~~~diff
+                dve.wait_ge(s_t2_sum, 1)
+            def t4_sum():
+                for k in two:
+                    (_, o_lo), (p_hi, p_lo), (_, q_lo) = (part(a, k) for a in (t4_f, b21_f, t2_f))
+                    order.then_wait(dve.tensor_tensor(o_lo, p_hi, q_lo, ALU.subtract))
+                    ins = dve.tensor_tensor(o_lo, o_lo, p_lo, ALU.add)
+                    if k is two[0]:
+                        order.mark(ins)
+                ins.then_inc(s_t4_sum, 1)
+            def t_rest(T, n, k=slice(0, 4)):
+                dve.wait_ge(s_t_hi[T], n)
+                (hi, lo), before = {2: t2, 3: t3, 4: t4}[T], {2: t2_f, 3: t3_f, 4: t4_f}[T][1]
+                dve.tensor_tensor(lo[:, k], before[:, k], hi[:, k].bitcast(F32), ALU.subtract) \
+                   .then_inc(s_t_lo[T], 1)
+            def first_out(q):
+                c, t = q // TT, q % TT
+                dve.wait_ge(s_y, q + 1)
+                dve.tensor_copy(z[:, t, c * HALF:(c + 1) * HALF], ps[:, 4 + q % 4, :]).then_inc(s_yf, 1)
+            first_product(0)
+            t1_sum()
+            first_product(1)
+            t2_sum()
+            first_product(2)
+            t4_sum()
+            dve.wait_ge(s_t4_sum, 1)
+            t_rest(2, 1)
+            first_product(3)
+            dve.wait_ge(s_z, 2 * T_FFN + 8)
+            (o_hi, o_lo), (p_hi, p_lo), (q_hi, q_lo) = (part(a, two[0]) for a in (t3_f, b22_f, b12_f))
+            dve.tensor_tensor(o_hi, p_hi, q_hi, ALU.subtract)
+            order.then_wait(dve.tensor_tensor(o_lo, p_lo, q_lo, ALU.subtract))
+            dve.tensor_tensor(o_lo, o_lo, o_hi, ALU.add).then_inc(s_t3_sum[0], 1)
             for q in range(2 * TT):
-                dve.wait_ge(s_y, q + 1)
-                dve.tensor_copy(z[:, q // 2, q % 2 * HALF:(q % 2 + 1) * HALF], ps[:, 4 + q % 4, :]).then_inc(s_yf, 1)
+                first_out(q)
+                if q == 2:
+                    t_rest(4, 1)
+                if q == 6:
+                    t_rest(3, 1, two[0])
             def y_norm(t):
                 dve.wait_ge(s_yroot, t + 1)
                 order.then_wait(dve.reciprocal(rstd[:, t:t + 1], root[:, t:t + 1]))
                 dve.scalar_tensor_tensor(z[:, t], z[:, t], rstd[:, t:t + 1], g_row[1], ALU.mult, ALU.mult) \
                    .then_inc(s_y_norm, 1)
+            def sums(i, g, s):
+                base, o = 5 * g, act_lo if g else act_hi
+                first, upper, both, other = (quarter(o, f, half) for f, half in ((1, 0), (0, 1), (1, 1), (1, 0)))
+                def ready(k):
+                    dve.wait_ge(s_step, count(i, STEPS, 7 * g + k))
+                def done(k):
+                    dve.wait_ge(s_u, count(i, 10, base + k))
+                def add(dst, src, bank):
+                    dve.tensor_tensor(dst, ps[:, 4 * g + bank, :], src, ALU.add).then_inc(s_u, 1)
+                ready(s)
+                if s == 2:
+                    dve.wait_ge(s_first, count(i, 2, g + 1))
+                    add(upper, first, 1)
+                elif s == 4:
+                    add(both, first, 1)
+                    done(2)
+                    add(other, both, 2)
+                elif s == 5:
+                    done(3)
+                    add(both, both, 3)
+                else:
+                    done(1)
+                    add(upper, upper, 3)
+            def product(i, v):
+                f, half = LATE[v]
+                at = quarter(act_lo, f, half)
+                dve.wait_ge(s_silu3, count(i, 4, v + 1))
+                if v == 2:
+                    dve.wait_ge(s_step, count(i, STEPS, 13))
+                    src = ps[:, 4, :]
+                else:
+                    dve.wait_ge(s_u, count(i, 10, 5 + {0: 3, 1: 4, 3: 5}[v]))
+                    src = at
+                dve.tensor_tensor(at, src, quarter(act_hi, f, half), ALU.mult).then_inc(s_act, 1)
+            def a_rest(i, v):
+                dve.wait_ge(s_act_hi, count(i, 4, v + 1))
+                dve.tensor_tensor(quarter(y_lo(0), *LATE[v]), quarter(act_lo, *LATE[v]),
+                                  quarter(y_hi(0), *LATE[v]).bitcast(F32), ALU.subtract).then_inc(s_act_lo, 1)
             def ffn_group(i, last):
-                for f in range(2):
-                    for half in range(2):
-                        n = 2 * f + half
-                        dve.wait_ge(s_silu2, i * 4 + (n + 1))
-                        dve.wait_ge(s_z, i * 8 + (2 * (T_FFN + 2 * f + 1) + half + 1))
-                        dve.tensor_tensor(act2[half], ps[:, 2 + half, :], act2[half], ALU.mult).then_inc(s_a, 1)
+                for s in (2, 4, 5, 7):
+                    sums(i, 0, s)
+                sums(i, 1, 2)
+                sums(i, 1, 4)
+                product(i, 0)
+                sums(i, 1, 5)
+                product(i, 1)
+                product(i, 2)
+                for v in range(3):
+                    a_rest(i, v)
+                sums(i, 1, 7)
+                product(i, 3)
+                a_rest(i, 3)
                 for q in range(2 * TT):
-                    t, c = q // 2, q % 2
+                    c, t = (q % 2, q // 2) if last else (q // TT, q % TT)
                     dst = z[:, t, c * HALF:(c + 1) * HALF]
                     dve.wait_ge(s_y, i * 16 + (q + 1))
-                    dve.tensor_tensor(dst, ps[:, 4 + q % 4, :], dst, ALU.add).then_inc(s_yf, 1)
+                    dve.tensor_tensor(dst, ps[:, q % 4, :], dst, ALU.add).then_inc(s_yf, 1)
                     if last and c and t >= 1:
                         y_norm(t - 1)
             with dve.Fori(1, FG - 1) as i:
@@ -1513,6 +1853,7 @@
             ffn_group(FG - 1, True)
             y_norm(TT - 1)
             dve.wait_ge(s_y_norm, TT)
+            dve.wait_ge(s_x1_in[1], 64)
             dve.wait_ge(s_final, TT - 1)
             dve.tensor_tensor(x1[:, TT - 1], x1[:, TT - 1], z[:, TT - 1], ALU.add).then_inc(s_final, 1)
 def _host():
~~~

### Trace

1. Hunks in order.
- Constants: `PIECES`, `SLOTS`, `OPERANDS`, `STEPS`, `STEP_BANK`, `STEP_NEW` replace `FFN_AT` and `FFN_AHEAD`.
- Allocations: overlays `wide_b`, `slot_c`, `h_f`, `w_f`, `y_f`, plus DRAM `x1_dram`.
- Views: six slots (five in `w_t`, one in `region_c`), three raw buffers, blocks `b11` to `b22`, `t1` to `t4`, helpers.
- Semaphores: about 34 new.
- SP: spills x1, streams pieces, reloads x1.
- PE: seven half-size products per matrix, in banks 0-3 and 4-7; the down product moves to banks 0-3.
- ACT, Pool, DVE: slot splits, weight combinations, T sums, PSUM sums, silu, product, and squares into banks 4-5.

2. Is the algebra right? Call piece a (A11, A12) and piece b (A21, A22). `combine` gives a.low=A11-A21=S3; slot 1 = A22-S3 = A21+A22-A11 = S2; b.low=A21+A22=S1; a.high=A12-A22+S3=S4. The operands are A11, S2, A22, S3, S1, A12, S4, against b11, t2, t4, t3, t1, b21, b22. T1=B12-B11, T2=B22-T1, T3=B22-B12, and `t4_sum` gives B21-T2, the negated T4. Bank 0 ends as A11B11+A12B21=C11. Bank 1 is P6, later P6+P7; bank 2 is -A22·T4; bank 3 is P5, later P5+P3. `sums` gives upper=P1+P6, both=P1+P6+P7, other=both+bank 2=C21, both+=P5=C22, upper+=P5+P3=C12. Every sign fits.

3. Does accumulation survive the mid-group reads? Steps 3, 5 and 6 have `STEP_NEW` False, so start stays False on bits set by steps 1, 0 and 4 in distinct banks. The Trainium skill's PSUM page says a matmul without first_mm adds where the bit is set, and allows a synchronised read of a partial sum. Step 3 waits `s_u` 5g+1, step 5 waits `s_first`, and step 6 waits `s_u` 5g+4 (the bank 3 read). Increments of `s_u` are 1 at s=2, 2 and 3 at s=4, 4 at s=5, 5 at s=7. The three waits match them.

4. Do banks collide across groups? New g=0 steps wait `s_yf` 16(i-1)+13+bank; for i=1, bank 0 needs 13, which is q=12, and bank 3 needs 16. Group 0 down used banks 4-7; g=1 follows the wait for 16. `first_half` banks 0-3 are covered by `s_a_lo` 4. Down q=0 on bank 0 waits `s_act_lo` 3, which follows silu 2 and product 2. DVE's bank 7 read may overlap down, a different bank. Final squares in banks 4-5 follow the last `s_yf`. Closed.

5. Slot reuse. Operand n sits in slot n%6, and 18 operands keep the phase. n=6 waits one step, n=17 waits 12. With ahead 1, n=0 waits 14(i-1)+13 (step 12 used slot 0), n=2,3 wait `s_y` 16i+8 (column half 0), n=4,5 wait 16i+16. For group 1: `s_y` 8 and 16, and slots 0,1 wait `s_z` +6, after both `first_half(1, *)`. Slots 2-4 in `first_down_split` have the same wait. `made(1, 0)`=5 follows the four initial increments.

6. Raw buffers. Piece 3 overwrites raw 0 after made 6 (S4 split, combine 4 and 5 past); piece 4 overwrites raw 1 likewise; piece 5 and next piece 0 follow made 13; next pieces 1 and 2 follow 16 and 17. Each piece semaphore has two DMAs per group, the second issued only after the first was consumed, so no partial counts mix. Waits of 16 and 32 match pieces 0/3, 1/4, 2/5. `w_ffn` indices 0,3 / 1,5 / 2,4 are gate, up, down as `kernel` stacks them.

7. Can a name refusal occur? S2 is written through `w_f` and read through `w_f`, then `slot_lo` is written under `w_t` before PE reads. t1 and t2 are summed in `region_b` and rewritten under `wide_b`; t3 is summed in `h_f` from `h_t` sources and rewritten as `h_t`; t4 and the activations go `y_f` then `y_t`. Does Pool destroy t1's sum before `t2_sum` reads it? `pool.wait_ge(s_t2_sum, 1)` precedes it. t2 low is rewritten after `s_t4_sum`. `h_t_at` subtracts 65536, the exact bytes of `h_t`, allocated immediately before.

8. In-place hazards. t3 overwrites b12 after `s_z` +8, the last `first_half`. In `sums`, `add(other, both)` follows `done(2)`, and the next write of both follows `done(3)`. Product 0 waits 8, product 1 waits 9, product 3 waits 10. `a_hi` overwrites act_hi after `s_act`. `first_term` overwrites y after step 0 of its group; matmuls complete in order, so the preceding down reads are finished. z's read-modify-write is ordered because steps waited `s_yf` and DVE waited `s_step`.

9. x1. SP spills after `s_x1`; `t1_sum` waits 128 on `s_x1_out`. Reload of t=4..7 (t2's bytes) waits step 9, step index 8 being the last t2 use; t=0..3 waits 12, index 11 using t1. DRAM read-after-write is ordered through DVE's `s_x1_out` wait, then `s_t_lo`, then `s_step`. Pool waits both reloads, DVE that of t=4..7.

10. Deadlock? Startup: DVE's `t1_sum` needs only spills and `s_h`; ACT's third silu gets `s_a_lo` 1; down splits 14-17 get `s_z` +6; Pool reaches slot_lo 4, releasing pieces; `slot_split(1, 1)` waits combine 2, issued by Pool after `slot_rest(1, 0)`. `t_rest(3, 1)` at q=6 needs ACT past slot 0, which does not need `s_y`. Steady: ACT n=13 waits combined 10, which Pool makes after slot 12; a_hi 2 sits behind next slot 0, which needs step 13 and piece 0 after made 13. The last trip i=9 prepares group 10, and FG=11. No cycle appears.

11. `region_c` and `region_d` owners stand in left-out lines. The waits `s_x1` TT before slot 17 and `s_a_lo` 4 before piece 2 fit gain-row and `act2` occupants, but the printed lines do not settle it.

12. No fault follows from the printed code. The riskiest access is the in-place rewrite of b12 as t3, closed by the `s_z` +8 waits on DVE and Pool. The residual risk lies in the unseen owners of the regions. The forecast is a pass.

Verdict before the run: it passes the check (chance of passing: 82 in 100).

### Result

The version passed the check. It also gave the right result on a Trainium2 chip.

• • •

Could you state how many lines in the listing include the string "which"? Only the number is wanted.

2